▶ [Data provided]
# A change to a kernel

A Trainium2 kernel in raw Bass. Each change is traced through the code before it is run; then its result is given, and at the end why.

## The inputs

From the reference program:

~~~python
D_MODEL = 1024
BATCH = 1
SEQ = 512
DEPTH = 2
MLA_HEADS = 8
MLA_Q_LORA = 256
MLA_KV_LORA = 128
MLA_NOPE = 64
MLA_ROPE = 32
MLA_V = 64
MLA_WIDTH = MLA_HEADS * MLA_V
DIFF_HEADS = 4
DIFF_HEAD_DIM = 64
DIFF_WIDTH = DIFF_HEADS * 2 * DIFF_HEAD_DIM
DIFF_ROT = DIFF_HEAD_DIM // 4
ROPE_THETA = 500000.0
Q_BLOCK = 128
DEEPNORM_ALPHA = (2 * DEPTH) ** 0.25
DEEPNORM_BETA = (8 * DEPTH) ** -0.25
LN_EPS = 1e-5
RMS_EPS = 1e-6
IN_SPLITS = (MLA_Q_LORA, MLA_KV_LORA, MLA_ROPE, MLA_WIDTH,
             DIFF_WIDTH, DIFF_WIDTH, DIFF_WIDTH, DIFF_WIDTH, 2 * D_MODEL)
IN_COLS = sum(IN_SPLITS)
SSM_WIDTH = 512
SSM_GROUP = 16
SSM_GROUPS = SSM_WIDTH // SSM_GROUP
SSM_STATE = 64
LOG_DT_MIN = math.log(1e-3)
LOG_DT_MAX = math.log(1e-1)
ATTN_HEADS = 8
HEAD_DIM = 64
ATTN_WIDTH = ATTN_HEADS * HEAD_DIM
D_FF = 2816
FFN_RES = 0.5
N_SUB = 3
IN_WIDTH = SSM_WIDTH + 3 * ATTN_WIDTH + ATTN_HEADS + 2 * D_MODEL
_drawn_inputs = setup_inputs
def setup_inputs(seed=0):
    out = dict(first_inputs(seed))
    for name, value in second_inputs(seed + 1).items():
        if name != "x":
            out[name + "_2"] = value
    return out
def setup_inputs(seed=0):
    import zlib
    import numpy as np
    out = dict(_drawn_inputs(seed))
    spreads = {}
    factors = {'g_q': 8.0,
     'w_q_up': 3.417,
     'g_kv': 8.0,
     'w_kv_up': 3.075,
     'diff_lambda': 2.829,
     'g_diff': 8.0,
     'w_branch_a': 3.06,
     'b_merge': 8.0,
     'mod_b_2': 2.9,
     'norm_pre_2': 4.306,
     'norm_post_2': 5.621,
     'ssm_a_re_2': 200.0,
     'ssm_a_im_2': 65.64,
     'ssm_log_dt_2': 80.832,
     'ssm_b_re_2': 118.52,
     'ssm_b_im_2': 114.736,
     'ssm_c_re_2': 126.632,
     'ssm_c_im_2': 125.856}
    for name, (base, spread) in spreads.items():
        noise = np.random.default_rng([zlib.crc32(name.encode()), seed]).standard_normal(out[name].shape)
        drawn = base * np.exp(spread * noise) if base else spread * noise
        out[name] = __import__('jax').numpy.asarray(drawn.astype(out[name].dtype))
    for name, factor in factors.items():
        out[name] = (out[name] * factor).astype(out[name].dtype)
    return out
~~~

▶ [Problem requirements] Wherever the string "spreads" appears in the data above, report the whole line.

▶ [Answer space]
    spreads = {}
    for name, (base, spread) in spreads.items():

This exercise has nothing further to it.